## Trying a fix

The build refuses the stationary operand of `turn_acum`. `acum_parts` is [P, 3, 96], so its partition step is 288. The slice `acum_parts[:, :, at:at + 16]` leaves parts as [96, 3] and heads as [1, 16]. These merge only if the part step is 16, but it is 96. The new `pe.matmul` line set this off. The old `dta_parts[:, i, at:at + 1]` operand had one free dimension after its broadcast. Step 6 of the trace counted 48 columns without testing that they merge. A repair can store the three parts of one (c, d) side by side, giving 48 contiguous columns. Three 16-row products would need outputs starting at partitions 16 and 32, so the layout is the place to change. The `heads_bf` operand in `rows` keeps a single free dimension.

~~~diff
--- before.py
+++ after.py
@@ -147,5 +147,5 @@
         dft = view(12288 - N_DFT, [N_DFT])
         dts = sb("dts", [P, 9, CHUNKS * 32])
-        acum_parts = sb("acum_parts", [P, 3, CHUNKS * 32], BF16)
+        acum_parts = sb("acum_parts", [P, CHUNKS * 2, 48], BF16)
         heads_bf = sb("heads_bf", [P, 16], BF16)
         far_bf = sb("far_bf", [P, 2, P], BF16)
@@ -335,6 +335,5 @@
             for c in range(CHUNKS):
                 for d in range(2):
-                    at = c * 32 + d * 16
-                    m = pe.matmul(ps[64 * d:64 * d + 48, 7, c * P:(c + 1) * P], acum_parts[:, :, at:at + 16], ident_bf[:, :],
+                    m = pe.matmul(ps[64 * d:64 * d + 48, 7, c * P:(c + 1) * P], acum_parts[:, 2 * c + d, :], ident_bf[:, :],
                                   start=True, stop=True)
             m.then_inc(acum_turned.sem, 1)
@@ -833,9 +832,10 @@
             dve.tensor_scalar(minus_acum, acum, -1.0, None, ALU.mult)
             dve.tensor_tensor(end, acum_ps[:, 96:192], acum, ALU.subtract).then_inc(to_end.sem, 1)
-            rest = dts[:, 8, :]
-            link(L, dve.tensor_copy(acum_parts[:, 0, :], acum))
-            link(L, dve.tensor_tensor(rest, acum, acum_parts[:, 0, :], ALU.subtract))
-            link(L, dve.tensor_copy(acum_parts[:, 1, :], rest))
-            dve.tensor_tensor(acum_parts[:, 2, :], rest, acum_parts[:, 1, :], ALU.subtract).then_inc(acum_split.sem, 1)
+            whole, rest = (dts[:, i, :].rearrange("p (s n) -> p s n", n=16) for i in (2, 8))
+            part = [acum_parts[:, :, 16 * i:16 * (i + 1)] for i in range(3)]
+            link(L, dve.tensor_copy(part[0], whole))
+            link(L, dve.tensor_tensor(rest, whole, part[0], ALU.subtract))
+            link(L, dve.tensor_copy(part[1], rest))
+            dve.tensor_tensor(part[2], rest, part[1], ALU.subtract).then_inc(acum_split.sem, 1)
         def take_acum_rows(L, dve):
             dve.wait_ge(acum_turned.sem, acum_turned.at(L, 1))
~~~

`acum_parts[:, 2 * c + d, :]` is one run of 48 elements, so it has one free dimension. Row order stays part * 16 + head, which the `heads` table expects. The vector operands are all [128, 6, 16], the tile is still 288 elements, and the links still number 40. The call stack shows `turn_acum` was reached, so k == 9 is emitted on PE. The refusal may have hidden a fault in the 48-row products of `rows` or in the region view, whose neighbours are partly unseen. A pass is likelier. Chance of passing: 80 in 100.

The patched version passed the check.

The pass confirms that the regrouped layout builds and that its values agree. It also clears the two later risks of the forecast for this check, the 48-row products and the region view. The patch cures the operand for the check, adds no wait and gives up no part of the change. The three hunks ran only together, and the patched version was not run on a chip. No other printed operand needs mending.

========================================================================

WHAT IS NEEDED.
The answer must be the data above, repeated exactly as it stands.

OUTPUT OF THE TASK.
## Trying a fix

The build refuses the stationary operand of `turn_acum`. `acum_parts` is [P, 3, 96], so its partition step is 288. The slice `acum_parts[:, :, at:at + 16]` leaves parts as [96, 3] and heads as [1, 16]. These merge only if the part step is 16, but it is 96. The new `pe.matmul` line set this off. The old `dta_parts[:, i, at:at + 1]` operand had one free dimension after its broadcast. Step 6 of the trace counted 48 columns without testing that they merge. A repair can store the three parts of one (c, d) side by side, giving 48 contiguous columns. Three 16-row products would need outputs starting at partitions 16 and 32, so the layout is the place to change. The `heads_bf` operand in `rows` keeps a single free dimension.

~~~diff
--- before.py
+++ after.py
@@ -147,5 +147,5 @@
         dft = view(12288 - N_DFT, [N_DFT])
         dts = sb("dts", [P, 9, CHUNKS * 32])
-        acum_parts = sb("acum_parts", [P, 3, CHUNKS * 32], BF16)
+        acum_parts = sb("acum_parts", [P, CHUNKS * 2, 48], BF16)
         heads_bf = sb("heads_bf", [P, 16], BF16)
         far_bf = sb("far_bf", [P, 2, P], BF16)
@@ -335,6 +335,5 @@
             for c in range(CHUNKS):
                 for d in range(2):
-                    at = c * 32 + d * 16
-                    m = pe.matmul(ps[64 * d:64 * d + 48, 7, c * P:(c + 1) * P], acum_parts[:, :, at:at + 16], ident_bf[:, :],
+                    m = pe.matmul(ps[64 * d:64 * d + 48, 7, c * P:(c + 1) * P], acum_parts[:, 2 * c + d, :], ident_bf[:, :],
                                   start=True, stop=True)
             m.then_inc(acum_turned.sem, 1)
@@ -833,9 +832,10 @@
             dve.tensor_scalar(minus_acum, acum, -1.0, None, ALU.mult)
             dve.tensor_tensor(end, acum_ps[:, 96:192], acum, ALU.subtract).then_inc(to_end.sem, 1)
-            rest = dts[:, 8, :]
-            link(L, dve.tensor_copy(acum_parts[:, 0, :], acum))
-            link(L, dve.tensor_tensor(rest, acum, acum_parts[:, 0, :], ALU.subtract))
-            link(L, dve.tensor_copy(acum_parts[:, 1, :], rest))
-            dve.tensor_tensor(acum_parts[:, 2, :], rest, acum_parts[:, 1, :], ALU.subtract).then_inc(acum_split.sem, 1)
+            whole, rest = (dts[:, i, :].rearrange("p (s n) -> p s n", n=16) for i in (2, 8))
+            part = [acum_parts[:, :, 16 * i:16 * (i + 1)] for i in range(3)]
+            link(L, dve.tensor_copy(part[0], whole))
+            link(L, dve.tensor_tensor(rest, whole, part[0], ALU.subtract))
+            link(L, dve.tensor_copy(part[1], rest))
+            dve.tensor_tensor(part[2], rest, part[1], ALU.subtract).then_inc(acum_split.sem, 1)
         def take_acum_rows(L, dve):
             dve.wait_ge(acum_turned.sem, acum_turned.at(L, 1))
~~~

`acum_parts[:, 2 * c + d, :]` is one run of 48 elements, so it has one free dimension. Row order stays part * 16 + head, which the `heads` table expects. The vector operands are all [128, 6, 16], the tile is still 288 elements, and the links still number 40. The call stack shows `turn_acum` was reached, so k == 9 is emitted on PE. The refusal may have hidden a fault in the 48-row products of `rows` or in the region view, whose neighbours are partly unseen. A pass is likelier. Chance of passing: 80 in 100.

The patched version passed the check.

The pass confirms that the regrouped layout builds and that its values agree. It also clears the two later risks of the forecast for this check, the 48-row products and the region view. The patch cures the operand for the check, adds no wait and gives up no part of the change. The three hunks ran only together, and the patched version was not run on a chip. No other printed operand needs mending.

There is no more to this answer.